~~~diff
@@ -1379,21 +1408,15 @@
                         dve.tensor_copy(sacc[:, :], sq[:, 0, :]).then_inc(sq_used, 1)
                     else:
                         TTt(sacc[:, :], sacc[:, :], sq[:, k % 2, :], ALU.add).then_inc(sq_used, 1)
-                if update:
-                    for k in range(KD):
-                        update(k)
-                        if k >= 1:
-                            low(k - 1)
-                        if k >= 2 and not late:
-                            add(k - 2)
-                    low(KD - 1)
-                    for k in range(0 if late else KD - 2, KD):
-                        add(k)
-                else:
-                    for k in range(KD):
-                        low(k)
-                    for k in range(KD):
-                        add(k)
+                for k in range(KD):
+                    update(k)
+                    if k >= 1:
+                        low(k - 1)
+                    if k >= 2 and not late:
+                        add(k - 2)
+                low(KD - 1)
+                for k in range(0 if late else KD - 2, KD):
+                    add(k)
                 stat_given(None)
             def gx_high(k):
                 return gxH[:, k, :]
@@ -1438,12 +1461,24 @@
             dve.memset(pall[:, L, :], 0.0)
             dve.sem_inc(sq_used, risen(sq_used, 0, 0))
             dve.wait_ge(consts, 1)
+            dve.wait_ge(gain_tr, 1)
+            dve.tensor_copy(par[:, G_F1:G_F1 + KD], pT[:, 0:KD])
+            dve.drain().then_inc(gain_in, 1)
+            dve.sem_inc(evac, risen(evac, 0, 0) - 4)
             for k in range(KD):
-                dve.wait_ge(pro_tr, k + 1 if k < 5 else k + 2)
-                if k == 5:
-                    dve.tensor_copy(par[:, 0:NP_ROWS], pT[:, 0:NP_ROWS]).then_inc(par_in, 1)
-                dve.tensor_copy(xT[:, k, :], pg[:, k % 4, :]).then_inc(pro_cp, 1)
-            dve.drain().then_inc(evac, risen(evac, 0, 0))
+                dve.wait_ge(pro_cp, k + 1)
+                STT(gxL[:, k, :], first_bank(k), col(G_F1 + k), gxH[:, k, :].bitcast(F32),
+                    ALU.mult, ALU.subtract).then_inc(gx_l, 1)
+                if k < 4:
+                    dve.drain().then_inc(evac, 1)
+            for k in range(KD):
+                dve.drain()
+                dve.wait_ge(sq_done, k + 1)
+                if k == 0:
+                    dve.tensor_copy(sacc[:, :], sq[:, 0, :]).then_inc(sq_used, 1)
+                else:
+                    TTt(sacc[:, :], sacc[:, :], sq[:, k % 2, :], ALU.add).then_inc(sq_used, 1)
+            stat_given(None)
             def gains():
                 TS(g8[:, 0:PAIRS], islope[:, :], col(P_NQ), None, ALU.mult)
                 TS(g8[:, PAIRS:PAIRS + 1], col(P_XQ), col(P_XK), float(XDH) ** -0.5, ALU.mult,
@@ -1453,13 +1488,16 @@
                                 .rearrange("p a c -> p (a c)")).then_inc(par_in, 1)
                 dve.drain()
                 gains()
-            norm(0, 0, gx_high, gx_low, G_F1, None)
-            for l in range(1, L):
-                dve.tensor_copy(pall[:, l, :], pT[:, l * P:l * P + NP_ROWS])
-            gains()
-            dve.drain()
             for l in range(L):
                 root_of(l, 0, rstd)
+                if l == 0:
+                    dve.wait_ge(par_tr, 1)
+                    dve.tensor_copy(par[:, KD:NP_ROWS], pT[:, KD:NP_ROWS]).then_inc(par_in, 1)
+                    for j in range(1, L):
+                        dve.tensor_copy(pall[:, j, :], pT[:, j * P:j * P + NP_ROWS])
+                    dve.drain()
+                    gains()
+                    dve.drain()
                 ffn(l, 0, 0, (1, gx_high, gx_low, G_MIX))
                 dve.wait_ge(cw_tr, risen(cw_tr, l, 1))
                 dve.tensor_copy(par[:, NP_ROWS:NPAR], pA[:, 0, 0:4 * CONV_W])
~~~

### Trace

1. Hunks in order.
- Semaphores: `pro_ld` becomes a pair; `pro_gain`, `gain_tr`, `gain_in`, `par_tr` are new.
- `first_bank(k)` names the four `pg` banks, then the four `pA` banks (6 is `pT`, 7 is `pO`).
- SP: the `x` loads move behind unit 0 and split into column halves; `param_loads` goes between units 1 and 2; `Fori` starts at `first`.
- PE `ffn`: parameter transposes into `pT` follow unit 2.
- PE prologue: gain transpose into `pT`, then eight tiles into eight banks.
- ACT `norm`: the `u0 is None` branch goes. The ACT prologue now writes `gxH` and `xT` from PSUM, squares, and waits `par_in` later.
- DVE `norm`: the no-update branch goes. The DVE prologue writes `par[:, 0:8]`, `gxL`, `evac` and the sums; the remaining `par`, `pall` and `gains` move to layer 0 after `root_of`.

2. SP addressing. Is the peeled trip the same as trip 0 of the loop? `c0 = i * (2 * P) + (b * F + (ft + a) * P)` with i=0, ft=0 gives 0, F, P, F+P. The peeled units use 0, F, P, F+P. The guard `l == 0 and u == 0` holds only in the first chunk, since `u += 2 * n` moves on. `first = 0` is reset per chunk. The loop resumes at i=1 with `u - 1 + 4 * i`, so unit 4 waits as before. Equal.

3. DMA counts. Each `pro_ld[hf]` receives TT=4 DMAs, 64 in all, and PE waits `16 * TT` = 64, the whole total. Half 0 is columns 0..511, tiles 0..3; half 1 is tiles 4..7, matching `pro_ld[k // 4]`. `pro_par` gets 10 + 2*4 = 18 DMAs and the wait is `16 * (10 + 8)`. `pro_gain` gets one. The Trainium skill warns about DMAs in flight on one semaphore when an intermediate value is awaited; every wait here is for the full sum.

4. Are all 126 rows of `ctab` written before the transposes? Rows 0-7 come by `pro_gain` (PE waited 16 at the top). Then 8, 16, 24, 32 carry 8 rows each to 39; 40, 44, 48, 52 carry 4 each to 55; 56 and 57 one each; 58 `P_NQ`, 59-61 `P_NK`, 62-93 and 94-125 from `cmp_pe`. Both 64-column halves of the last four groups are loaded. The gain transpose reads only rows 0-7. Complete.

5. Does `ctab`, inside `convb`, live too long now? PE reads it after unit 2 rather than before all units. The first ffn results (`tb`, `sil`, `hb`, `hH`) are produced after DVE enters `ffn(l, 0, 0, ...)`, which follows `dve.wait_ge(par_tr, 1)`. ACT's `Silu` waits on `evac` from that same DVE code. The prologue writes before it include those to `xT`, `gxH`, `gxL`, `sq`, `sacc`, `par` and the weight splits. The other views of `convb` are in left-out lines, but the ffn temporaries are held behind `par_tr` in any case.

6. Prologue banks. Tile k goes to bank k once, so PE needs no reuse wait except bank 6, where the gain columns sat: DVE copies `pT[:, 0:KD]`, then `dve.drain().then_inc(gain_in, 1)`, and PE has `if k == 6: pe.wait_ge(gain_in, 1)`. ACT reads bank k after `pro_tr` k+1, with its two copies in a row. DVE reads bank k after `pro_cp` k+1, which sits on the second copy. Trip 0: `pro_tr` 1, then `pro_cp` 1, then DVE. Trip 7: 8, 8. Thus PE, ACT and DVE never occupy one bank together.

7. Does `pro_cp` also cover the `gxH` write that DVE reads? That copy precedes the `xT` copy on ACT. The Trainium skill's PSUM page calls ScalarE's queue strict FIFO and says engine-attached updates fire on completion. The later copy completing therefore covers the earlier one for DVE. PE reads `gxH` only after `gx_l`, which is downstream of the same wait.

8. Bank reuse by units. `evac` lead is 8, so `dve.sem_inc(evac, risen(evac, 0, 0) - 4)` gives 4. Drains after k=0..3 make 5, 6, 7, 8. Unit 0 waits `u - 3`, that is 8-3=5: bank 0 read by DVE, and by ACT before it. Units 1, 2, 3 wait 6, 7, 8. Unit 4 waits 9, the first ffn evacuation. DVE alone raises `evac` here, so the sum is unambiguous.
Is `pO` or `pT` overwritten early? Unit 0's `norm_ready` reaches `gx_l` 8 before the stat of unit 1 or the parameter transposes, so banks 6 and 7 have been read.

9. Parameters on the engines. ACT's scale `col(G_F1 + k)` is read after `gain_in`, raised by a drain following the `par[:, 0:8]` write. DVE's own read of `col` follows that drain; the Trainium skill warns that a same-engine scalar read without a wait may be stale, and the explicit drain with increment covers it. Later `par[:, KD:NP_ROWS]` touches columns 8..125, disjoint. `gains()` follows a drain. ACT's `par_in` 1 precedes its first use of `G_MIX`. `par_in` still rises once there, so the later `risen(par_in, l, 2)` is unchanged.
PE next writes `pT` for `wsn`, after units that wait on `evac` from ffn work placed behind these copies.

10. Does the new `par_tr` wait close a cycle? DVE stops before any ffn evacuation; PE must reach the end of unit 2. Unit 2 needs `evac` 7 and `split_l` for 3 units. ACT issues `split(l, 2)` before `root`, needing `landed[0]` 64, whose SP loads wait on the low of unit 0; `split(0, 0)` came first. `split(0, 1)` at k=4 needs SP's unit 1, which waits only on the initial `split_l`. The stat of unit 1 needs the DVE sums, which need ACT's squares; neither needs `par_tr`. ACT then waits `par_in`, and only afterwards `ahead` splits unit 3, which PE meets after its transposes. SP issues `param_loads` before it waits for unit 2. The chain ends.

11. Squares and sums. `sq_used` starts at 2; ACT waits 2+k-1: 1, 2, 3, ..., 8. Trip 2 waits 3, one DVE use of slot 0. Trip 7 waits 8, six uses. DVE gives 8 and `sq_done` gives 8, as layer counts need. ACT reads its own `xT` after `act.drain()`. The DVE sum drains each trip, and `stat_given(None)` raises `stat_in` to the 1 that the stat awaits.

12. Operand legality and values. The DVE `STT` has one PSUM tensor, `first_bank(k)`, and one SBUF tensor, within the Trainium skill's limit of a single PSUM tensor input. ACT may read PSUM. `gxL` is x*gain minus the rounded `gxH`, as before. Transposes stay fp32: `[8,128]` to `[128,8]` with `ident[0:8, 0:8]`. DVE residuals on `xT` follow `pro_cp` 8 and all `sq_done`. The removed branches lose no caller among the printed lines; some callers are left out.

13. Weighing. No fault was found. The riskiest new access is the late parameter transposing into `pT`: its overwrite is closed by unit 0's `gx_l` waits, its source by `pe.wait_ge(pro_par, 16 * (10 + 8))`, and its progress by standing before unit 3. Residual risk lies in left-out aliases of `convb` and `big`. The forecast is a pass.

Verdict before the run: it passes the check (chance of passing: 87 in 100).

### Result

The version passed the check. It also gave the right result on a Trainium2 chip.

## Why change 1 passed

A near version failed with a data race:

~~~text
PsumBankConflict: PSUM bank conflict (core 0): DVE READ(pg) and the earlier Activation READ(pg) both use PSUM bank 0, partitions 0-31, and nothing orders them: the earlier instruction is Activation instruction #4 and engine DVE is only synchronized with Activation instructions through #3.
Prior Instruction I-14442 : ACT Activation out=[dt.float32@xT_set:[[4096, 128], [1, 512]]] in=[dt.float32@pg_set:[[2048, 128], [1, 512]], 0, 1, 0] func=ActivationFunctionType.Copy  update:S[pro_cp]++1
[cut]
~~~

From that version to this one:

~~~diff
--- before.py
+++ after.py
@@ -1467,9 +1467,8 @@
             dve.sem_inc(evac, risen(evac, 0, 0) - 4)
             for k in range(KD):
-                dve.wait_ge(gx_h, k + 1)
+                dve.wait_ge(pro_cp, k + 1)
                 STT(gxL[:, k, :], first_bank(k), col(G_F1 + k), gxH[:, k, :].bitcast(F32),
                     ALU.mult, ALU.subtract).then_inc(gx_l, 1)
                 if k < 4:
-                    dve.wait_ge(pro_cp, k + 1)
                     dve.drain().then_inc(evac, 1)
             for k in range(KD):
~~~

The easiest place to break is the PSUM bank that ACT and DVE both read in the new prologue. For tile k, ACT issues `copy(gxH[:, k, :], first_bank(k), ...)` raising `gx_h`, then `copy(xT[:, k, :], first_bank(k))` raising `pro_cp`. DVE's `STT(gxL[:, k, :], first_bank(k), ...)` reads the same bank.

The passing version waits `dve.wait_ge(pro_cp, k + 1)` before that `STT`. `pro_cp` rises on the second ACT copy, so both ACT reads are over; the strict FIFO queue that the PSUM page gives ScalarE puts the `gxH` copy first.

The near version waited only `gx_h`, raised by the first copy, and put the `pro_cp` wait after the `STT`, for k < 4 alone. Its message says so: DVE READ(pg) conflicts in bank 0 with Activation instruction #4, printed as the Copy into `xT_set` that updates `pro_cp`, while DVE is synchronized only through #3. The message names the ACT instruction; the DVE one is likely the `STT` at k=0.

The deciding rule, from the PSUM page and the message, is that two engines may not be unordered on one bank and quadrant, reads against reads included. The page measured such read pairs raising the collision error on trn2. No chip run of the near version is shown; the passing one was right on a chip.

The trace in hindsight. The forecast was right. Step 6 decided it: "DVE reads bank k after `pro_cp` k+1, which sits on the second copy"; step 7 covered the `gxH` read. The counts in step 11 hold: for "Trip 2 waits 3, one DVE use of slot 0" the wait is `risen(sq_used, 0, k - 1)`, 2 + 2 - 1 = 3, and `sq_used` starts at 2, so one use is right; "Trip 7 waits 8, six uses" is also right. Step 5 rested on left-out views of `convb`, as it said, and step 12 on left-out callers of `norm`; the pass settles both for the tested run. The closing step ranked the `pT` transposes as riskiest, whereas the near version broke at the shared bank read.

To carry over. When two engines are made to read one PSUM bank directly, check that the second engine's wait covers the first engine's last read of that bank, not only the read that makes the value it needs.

▸ **REQUIRED WORK**
In the entries above, find every line holding the word "lines" and copy it out.

▸ **EXPECTED ANSWER**
5. Does `ctab`, inside `convb`, live too long now? PE reads it after unit 2 rather than before all units. The first ffn results (`tb`, `sil`, `hb`, `hH`) are produced after DVE enters `ffn(l, 0, 0, ...)`, which follows `dve.wait_ge(par_tr, 1)`. ACT's `Silu` waits on `evac` from that same DVE code. The prologue writes before it include those to `xT`, `gxH`, `gxL`, `sq`, `sacc`, `par` and the weight splits. The other views of `convb` are in left-out lines, but the ffn temporaries are held behind `par_tr` in any case.
12. Operand legality and values. The DVE `STT` has one PSUM tensor, `first_bank(k)`, and one SBUF tensor, within the Trainium skill's limit of a single PSUM tensor input. ACT may read PSUM. `gxL` is x*gain minus the rounded `gxH`, as before. Transposes stay fp32: `[8,128]` to `[128,8]` with `ident[0:8, 0:8]`. DVE residuals on `xT` follow `pro_cp` 8 and all `sq_done`. The removed branches lose no caller among the printed lines; some callers are left out.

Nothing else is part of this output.